◆ **Exercise prompt**
Return every line of the records that includes the string "angles".

[Recorded data]

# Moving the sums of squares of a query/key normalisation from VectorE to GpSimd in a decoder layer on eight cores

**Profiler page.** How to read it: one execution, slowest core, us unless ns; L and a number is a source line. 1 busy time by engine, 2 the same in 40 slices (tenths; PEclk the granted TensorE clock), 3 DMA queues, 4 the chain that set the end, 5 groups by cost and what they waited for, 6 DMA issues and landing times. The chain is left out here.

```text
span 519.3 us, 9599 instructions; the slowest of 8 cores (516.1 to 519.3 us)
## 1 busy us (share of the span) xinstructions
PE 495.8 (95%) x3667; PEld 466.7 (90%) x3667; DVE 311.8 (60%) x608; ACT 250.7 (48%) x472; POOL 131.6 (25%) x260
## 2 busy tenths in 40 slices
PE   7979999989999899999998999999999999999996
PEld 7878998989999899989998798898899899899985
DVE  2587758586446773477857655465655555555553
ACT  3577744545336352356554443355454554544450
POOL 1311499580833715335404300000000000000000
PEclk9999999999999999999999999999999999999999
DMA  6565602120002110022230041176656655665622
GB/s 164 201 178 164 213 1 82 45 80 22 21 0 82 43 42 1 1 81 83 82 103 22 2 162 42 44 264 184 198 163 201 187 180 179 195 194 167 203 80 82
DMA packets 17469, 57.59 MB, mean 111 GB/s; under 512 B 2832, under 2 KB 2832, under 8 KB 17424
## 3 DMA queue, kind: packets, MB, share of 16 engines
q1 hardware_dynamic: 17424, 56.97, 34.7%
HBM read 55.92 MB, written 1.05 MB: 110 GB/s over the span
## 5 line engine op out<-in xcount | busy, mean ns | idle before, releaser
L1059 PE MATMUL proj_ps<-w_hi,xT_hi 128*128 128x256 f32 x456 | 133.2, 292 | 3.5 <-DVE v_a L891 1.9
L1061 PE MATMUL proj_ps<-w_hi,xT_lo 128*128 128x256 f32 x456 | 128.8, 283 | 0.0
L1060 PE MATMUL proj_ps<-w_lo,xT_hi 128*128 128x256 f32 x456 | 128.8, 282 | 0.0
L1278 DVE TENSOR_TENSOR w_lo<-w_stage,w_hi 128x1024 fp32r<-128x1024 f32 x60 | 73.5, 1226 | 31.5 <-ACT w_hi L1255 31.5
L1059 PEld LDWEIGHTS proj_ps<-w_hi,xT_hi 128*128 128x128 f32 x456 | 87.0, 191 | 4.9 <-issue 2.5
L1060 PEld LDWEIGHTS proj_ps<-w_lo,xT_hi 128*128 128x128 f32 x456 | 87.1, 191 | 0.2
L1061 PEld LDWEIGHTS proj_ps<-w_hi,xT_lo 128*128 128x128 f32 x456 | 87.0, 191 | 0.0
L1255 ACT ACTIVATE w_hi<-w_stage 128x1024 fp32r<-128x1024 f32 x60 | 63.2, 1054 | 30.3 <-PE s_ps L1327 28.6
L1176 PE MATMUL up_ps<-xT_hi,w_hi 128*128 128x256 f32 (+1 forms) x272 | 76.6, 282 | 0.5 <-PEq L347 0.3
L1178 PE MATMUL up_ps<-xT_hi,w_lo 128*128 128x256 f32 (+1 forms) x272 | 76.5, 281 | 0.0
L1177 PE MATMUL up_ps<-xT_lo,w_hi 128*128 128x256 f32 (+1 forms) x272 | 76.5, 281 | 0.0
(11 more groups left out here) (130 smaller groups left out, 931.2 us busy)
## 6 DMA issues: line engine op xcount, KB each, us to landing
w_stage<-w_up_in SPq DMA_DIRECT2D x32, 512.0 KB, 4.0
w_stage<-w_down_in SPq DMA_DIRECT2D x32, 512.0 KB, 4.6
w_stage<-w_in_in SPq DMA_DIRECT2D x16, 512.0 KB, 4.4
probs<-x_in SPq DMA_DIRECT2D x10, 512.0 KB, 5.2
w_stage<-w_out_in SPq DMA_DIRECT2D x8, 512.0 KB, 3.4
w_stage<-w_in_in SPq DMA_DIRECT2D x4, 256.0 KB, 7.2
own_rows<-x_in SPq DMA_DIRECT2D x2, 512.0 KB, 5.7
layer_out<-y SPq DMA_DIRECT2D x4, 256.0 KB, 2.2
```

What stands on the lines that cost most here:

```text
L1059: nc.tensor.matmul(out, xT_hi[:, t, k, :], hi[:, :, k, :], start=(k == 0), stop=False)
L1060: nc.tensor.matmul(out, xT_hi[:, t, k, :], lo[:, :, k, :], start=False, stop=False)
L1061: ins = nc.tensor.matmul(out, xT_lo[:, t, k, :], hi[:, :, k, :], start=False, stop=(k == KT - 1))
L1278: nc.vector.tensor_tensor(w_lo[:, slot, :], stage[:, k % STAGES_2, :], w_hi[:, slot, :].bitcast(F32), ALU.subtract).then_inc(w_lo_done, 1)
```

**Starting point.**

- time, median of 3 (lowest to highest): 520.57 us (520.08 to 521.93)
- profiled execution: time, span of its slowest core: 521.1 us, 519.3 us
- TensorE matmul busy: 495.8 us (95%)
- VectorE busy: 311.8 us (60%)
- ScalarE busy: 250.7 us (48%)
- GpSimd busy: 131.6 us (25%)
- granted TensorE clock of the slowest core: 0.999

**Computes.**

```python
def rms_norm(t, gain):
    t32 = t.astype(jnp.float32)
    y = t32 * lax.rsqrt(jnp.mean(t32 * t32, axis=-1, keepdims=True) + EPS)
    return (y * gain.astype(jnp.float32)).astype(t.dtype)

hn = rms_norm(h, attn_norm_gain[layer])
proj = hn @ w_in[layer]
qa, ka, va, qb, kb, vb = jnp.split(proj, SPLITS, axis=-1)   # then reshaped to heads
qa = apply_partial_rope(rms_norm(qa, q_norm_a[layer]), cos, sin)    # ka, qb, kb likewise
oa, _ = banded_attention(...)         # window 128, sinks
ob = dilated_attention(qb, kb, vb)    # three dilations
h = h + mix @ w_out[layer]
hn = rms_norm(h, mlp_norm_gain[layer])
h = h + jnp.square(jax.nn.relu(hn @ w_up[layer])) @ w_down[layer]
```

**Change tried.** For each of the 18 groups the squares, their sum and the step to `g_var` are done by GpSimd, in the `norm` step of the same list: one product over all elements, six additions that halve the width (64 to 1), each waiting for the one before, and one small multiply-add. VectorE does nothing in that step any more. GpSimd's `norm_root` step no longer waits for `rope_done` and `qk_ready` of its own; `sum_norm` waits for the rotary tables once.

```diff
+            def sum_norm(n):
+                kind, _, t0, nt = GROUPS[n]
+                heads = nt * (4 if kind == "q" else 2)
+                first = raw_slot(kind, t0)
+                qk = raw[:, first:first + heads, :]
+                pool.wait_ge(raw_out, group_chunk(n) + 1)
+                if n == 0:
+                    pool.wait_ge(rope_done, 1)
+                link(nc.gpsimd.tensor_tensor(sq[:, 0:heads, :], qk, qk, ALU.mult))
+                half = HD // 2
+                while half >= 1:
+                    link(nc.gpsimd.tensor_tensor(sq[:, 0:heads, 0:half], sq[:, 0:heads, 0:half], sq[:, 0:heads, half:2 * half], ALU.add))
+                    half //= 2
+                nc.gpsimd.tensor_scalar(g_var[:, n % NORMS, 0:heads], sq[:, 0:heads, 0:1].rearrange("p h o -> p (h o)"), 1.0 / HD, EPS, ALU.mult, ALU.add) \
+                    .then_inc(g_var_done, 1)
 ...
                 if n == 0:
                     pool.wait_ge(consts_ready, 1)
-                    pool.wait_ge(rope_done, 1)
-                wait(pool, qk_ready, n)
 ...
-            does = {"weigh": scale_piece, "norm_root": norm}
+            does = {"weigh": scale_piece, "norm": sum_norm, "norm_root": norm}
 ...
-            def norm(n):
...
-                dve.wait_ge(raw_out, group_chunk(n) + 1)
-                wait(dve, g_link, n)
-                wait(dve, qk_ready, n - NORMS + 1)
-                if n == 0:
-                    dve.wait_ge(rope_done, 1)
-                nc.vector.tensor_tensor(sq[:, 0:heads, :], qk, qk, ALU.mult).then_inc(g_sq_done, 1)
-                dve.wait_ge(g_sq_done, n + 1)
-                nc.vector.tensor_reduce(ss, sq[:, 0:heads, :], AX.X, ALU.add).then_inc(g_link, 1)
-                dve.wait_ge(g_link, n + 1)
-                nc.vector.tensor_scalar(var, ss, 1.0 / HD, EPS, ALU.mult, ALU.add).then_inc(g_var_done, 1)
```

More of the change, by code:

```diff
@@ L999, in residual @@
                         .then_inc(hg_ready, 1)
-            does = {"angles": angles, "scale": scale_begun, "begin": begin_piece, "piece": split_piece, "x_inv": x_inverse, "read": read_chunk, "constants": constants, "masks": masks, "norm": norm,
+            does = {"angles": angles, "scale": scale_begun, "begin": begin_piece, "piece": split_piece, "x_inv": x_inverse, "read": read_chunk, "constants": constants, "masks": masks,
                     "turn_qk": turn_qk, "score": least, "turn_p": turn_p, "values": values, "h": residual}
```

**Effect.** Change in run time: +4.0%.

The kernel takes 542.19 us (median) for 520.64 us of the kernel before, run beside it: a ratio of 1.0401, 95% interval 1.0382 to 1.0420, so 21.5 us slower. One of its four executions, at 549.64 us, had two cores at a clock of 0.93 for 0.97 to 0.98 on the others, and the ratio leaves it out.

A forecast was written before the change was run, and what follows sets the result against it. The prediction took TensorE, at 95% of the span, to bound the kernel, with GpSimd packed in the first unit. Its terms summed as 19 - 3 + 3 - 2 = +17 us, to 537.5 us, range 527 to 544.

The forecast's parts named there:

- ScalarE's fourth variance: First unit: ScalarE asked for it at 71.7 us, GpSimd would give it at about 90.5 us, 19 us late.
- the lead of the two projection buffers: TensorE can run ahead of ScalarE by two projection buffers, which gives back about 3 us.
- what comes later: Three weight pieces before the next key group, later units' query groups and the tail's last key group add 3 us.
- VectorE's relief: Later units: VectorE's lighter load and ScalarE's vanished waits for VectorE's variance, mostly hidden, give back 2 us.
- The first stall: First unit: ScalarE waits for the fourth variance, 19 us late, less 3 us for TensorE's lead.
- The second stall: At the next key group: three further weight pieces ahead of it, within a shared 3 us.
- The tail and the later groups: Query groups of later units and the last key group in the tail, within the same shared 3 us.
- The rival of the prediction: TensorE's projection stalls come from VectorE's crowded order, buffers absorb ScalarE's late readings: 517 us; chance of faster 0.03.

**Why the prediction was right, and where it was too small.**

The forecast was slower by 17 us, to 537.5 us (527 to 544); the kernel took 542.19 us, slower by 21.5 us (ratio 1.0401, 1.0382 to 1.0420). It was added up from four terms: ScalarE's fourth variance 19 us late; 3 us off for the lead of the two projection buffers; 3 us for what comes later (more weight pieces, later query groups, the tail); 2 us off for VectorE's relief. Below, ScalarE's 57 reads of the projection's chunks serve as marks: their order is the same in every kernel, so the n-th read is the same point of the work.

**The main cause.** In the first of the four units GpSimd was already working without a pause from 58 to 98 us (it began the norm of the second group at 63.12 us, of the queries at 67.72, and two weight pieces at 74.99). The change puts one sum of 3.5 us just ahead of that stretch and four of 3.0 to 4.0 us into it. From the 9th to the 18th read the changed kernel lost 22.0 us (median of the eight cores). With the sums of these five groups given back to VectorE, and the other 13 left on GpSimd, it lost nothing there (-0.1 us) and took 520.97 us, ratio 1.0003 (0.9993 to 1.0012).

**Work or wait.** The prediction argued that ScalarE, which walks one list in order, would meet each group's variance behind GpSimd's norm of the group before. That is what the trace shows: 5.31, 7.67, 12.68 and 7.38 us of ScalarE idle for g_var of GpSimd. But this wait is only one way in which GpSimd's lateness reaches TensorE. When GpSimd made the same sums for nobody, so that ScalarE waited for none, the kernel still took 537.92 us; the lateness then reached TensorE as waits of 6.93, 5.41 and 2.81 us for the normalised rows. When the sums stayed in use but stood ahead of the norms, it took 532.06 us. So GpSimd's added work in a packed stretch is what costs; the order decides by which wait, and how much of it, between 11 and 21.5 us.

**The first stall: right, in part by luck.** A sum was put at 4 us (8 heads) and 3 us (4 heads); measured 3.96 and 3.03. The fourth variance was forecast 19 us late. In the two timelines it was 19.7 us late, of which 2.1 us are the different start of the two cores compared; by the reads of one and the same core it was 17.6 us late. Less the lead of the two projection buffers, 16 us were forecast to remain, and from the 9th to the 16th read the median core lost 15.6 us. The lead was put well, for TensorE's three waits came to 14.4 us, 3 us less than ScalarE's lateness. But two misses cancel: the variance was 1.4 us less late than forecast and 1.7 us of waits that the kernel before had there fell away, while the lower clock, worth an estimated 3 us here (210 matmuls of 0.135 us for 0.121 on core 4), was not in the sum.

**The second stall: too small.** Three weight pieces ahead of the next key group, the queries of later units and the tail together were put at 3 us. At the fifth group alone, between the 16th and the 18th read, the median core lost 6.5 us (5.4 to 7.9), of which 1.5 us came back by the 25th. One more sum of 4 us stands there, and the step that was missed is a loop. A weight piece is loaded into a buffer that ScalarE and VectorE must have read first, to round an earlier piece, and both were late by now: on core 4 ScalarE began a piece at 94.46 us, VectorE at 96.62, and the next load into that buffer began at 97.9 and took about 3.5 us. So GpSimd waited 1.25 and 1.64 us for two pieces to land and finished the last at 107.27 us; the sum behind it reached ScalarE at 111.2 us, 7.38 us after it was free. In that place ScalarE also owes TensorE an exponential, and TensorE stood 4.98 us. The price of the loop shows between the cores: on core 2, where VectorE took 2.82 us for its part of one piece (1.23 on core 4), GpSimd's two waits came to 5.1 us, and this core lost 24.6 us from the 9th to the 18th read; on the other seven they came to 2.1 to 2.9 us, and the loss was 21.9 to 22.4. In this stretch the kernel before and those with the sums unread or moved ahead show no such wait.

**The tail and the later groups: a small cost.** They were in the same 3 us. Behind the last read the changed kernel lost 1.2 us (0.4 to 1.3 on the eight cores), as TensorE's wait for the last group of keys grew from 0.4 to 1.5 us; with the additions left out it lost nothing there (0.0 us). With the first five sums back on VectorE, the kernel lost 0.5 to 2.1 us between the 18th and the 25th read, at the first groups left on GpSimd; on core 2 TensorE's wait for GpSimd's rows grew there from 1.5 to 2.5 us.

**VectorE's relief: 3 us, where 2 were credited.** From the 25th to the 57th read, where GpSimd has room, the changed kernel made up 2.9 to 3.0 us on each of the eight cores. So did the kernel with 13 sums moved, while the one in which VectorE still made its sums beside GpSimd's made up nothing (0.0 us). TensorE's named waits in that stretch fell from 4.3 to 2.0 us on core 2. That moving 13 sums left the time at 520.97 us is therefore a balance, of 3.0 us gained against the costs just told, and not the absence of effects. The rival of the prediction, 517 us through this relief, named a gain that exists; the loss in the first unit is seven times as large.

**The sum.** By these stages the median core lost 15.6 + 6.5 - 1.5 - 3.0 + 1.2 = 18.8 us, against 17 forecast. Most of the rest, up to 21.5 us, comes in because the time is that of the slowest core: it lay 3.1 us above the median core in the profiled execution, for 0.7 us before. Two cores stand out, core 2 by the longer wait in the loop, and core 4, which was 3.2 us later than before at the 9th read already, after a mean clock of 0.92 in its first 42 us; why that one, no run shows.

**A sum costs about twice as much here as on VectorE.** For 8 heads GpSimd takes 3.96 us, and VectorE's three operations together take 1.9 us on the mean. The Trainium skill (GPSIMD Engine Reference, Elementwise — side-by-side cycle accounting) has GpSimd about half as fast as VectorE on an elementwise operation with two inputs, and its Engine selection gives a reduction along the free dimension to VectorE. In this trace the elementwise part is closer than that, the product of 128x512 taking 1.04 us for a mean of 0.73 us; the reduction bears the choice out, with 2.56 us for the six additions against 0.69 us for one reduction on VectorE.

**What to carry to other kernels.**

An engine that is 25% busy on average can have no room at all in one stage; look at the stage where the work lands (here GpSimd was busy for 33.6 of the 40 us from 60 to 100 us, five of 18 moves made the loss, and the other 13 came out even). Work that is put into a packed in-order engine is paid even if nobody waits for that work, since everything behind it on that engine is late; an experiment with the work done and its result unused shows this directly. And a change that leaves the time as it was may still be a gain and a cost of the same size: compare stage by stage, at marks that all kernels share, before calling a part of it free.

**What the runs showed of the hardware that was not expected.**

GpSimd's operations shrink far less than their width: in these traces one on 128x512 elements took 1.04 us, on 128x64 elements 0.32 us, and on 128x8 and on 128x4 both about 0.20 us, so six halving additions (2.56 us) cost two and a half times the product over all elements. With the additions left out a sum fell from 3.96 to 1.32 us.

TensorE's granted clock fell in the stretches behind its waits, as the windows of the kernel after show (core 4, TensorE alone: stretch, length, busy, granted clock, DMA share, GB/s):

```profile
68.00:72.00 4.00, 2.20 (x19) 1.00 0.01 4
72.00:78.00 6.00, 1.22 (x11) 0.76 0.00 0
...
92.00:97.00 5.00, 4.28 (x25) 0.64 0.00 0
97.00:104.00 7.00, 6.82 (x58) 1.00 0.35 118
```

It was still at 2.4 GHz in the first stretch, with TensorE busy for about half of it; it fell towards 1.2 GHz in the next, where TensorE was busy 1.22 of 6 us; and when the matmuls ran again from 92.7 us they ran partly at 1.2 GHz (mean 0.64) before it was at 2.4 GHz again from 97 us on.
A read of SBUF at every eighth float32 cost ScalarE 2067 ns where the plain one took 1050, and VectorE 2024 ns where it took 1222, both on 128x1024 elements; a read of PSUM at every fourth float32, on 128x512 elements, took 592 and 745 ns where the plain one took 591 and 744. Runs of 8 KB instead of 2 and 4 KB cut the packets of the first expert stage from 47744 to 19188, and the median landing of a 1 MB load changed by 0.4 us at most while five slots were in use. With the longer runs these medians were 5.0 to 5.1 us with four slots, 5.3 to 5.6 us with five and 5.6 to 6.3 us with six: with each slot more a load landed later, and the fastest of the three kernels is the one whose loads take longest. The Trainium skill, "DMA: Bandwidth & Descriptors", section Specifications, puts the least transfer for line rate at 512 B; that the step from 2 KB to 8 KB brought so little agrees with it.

◆ **Written solution**
-            does = {"angles": angles, "scale": scale_begun, "begin": begin_piece, "piece": split_piece, "x_inv": x_inverse, "read": read_chunk, "constants": constants, "masks": masks, "norm": norm,
+            does = {"angles": angles, "scale": scale_begun, "begin": begin_piece, "piece": split_piece, "x_inv": x_inverse, "read": read_chunk, "constants": constants, "masks": masks,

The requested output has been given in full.